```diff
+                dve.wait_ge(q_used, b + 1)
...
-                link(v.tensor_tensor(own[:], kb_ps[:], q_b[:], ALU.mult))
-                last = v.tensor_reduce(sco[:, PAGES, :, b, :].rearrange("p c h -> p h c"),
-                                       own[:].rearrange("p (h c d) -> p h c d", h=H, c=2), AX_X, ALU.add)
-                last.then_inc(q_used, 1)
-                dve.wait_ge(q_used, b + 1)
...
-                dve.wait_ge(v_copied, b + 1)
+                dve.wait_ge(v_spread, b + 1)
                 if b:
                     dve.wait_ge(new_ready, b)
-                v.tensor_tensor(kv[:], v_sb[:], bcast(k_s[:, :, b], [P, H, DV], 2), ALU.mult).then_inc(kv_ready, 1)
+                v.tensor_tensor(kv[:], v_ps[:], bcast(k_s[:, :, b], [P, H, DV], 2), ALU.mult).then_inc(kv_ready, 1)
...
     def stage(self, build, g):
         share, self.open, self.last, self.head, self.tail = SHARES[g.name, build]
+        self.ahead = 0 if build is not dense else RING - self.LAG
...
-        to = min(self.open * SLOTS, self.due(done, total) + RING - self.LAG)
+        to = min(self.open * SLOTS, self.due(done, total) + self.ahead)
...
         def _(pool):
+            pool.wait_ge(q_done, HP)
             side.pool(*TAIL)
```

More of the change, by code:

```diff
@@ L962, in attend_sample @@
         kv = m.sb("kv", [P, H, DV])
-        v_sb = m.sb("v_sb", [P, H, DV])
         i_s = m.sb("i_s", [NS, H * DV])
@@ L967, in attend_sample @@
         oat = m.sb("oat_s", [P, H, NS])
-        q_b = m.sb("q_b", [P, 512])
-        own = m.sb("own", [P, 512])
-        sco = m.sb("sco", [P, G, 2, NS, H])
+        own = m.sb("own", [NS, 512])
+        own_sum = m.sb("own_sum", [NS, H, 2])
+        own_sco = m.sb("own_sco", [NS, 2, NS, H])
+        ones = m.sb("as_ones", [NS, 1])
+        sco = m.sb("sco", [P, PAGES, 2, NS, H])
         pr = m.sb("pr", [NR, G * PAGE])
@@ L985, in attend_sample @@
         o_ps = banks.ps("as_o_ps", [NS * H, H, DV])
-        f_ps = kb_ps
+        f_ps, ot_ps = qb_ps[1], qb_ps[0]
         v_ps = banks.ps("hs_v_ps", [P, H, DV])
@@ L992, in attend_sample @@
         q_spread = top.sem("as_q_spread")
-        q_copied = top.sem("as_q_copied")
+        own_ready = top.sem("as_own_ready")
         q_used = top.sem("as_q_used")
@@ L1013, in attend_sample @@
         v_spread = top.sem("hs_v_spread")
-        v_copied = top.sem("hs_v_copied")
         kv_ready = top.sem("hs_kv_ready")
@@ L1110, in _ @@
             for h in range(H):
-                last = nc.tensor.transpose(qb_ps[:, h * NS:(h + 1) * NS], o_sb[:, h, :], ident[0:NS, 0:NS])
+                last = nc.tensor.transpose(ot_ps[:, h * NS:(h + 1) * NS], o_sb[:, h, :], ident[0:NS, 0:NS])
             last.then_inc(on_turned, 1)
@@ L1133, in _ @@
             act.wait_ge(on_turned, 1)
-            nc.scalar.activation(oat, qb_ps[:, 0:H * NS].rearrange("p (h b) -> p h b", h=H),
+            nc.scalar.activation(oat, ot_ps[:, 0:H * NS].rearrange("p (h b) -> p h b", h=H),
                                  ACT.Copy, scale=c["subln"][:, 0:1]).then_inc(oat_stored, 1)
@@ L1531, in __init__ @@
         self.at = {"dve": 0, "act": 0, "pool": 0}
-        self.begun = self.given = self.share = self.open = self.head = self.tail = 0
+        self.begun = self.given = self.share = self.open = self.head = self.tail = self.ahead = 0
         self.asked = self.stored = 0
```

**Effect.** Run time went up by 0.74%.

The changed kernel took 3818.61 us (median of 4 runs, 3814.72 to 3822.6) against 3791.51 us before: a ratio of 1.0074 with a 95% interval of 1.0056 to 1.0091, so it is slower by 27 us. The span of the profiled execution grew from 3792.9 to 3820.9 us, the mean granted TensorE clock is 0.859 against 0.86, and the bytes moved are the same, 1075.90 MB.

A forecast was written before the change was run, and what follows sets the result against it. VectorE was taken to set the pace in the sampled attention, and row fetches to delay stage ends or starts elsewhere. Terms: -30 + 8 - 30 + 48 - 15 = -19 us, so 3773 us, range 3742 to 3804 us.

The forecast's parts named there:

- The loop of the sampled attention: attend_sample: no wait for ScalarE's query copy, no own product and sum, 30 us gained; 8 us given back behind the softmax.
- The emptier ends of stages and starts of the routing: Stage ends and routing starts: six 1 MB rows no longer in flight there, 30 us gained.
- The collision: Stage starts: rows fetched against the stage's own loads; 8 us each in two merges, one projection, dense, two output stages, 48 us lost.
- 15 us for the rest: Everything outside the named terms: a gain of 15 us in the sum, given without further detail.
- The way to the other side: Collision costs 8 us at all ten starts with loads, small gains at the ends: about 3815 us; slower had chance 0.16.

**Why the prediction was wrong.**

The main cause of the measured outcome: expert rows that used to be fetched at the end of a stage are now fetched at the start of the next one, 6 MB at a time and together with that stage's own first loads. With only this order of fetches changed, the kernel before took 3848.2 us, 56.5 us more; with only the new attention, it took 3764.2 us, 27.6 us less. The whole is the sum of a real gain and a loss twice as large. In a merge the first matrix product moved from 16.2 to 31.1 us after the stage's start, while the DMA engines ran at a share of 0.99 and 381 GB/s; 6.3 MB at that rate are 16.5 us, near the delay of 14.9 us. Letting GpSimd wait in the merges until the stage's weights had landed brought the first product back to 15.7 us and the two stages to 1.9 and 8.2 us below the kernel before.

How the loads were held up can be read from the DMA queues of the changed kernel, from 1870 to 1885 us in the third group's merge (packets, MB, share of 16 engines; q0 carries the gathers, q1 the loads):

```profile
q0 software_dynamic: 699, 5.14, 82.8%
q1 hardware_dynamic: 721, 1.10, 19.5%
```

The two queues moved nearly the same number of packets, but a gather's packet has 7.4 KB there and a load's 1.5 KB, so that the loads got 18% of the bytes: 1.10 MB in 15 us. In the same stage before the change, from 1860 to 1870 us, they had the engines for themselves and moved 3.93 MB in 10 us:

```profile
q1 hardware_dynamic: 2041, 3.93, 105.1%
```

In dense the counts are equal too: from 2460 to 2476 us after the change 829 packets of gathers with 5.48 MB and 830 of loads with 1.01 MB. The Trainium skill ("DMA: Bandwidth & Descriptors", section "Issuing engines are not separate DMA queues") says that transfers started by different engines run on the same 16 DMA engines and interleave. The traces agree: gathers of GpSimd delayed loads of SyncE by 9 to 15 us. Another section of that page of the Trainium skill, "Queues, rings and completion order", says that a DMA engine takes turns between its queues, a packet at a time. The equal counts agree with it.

• • • • • • •

§ **WORK INSTRUCTION**
Show every line in the listing above that carries the word "activation".

§ **ANSWER BOX**
-            nc.scalar.activation(oat, qb_ps[:, 0:H * NS].rearrange("p (h b) -> p h b", h=H),
+            nc.scalar.activation(oat, ot_ps[:, 0:H * NS].rearrange("p (h b) -> p h b", h=H),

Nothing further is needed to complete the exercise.